_AIM OF THE TASK_:
Type out the full set of entries again, unchanged.

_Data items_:
++++++++++++++++++++
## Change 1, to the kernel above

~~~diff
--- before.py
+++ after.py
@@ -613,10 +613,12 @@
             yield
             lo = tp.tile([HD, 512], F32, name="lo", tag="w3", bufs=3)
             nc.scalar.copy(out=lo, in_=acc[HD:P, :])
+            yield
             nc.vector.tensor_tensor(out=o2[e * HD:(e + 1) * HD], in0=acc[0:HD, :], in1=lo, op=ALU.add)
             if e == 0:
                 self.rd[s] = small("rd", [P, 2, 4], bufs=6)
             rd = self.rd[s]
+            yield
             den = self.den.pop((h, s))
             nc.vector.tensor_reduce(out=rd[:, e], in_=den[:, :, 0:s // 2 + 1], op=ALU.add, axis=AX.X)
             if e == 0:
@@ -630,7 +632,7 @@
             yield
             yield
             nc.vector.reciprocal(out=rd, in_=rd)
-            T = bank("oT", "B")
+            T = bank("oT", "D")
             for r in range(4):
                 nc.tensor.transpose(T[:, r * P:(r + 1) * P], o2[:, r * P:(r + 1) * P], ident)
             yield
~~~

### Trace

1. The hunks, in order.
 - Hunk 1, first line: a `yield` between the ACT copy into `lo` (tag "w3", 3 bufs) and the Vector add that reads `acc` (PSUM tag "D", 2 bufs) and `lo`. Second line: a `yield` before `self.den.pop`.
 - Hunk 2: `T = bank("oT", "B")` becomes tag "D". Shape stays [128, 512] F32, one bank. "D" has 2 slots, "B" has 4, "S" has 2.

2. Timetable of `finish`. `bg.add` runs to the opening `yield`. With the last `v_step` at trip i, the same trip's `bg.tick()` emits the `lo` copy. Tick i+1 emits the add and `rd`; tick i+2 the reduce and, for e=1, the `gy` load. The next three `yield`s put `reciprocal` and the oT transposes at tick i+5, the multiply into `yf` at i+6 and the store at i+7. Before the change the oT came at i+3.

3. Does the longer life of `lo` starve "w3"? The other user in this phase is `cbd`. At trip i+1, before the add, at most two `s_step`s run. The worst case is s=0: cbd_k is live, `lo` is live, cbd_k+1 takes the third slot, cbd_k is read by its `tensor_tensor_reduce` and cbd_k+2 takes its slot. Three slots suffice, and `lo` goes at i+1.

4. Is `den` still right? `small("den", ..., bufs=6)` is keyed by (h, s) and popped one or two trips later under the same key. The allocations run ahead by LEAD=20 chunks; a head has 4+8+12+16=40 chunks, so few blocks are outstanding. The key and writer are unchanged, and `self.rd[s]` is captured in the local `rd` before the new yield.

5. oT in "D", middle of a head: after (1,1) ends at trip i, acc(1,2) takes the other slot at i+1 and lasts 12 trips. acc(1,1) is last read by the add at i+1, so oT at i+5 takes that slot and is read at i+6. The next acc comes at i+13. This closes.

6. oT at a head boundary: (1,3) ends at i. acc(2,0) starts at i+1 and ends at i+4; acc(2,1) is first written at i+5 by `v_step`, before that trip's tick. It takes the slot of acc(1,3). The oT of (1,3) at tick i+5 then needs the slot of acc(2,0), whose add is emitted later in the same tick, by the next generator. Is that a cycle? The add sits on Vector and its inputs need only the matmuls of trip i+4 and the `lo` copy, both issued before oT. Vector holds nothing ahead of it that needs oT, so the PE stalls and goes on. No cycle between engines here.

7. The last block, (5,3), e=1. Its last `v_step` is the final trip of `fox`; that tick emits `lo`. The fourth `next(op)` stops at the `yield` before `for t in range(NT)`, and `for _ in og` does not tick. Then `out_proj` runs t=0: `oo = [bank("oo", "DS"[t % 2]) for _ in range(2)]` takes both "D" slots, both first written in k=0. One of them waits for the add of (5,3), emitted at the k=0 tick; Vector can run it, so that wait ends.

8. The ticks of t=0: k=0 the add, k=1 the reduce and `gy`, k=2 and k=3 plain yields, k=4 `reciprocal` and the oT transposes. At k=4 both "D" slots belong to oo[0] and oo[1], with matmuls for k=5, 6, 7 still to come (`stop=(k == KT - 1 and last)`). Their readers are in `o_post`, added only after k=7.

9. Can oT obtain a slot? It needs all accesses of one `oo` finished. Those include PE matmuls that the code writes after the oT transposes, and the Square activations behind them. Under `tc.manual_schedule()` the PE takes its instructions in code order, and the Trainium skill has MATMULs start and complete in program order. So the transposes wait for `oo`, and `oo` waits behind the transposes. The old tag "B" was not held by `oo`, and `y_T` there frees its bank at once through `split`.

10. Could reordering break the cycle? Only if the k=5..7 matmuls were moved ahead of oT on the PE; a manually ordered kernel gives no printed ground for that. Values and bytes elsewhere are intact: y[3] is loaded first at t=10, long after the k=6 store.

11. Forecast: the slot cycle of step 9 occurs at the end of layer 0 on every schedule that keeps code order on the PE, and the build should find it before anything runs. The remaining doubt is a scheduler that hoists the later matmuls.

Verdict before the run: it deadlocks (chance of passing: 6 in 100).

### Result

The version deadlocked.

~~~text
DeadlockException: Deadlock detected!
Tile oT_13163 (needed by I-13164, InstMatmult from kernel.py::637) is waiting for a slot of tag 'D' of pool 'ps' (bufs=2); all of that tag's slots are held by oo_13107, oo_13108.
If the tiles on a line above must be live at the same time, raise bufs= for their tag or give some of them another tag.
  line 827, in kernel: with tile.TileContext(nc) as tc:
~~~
++++++++++++++++++++
_WRITTEN ANSWER_:
## Change 1, to the kernel above

~~~diff
--- before.py
+++ after.py
@@ -613,10 +613,12 @@
             yield
             lo = tp.tile([HD, 512], F32, name="lo", tag="w3", bufs=3)
             nc.scalar.copy(out=lo, in_=acc[HD:P, :])
+            yield
             nc.vector.tensor_tensor(out=o2[e * HD:(e + 1) * HD], in0=acc[0:HD, :], in1=lo, op=ALU.add)
             if e == 0:
                 self.rd[s] = small("rd", [P, 2, 4], bufs=6)
             rd = self.rd[s]
+            yield
             den = self.den.pop((h, s))
             nc.vector.tensor_reduce(out=rd[:, e], in_=den[:, :, 0:s // 2 + 1], op=ALU.add, axis=AX.X)
             if e == 0:
@@ -630,7 +632,7 @@
             yield
             yield
             nc.vector.reciprocal(out=rd, in_=rd)
-            T = bank("oT", "B")
+            T = bank("oT", "D")
             for r in range(4):
                 nc.tensor.transpose(T[:, r * P:(r + 1) * P], o2[:, r * P:(r + 1) * P], ident)
             yield
~~~

### Trace

1. The hunks, in order.
 - Hunk 1, first line: a `yield` between the ACT copy into `lo` (tag "w3", 3 bufs) and the Vector add that reads `acc` (PSUM tag "D", 2 bufs) and `lo`. Second line: a `yield` before `self.den.pop`.
 - Hunk 2: `T = bank("oT", "B")` becomes tag "D". Shape stays [128, 512] F32, one bank. "D" has 2 slots, "B" has 4, "S" has 2.

2. Timetable of `finish`. `bg.add` runs to the opening `yield`. With the last `v_step` at trip i, the same trip's `bg.tick()` emits the `lo` copy. Tick i+1 emits the add and `rd`; tick i+2 the reduce and, for e=1, the `gy` load. The next three `yield`s put `reciprocal` and the oT transposes at tick i+5, the multiply into `yf` at i+6 and the store at i+7. Before the change the oT came at i+3.

3. Does the longer life of `lo` starve "w3"? The other user in this phase is `cbd`. At trip i+1, before the add, at most two `s_step`s run. The worst case is s=0: cbd_k is live, `lo` is live, cbd_k+1 takes the third slot, cbd_k is read by its `tensor_tensor_reduce` and cbd_k+2 takes its slot. Three slots suffice, and `lo` goes at i+1.

4. Is `den` still right? `small("den", ..., bufs=6)` is keyed by (h, s) and popped one or two trips later under the same key. The allocations run ahead by LEAD=20 chunks; a head has 4+8+12+16=40 chunks, so few blocks are outstanding. The key and writer are unchanged, and `self.rd[s]` is captured in the local `rd` before the new yield.

5. oT in "D", middle of a head: after (1,1) ends at trip i, acc(1,2) takes the other slot at i+1 and lasts 12 trips. acc(1,1) is last read by the add at i+1, so oT at i+5 takes that slot and is read at i+6. The next acc comes at i+13. This closes.

6. oT at a head boundary: (1,3) ends at i. acc(2,0) starts at i+1 and ends at i+4; acc(2,1) is first written at i+5 by `v_step`, before that trip's tick. It takes the slot of acc(1,3). The oT of (1,3) at tick i+5 then needs the slot of acc(2,0), whose add is emitted later in the same tick, by the next generator. Is that a cycle? The add sits on Vector and its inputs need only the matmuls of trip i+4 and the `lo` copy, both issued before oT. Vector holds nothing ahead of it that needs oT, so the PE stalls and goes on. No cycle between engines here.

7. The last block, (5,3), e=1. Its last `v_step` is the final trip of `fox`; that tick emits `lo`. The fourth `next(op)` stops at the `yield` before `for t in range(NT)`, and `for _ in og` does not tick. Then `out_proj` runs t=0: `oo = [bank("oo", "DS"[t % 2]) for _ in range(2)]` takes both "D" slots, both first written in k=0. One of them waits for the add of (5,3), emitted at the k=0 tick; Vector can run it, so that wait ends.

8. The ticks of t=0: k=0 the add, k=1 the reduce and `gy`, k=2 and k=3 plain yields, k=4 `reciprocal` and the oT transposes. At k=4 both "D" slots belong to oo[0] and oo[1], with matmuls for k=5, 6, 7 still to come (`stop=(k == KT - 1 and last)`). Their readers are in `o_post`, added only after k=7.

9. Can oT obtain a slot? It needs all accesses of one `oo` finished. Those include PE matmuls that the code writes after the oT transposes, and the Square activations behind them. Under `tc.manual_schedule()` the PE takes its instructions in code order, and the Trainium skill has MATMULs start and complete in program order. So the transposes wait for `oo`, and `oo` waits behind the transposes. The old tag "B" was not held by `oo`, and `y_T` there frees its bank at once through `split`.

10. Could reordering break the cycle? Only if the k=5..7 matmuls were moved ahead of oT on the PE; a manually ordered kernel gives no printed ground for that. Values and bytes elsewhere are intact: y[3] is loaded first at t=10, long after the k=6 store.

11. Forecast: the slot cycle of step 9 occurs at the end of layer 0 on every schedule that keeps code order on the PE, and the build should find it before anything runs. The remaining doubt is a scheduler that hoists the later matmuls.

Verdict before the run: it deadlocks (chance of passing: 6 in 100).

### Result

The version deadlocked.

~~~text
DeadlockException: Deadlock detected!
Tile oT_13163 (needed by I-13164, InstMatmult from kernel.py::637) is waiting for a slot of tag 'D' of pool 'ps' (bufs=2); all of that tag's slots are held by oo_13107, oo_13108.
If the tiles on a line above must be live at the same time, raise bufs= for their tag or give some of them another tag.
  line 827, in kernel: with tile.TileContext(nc) as tc:
~~~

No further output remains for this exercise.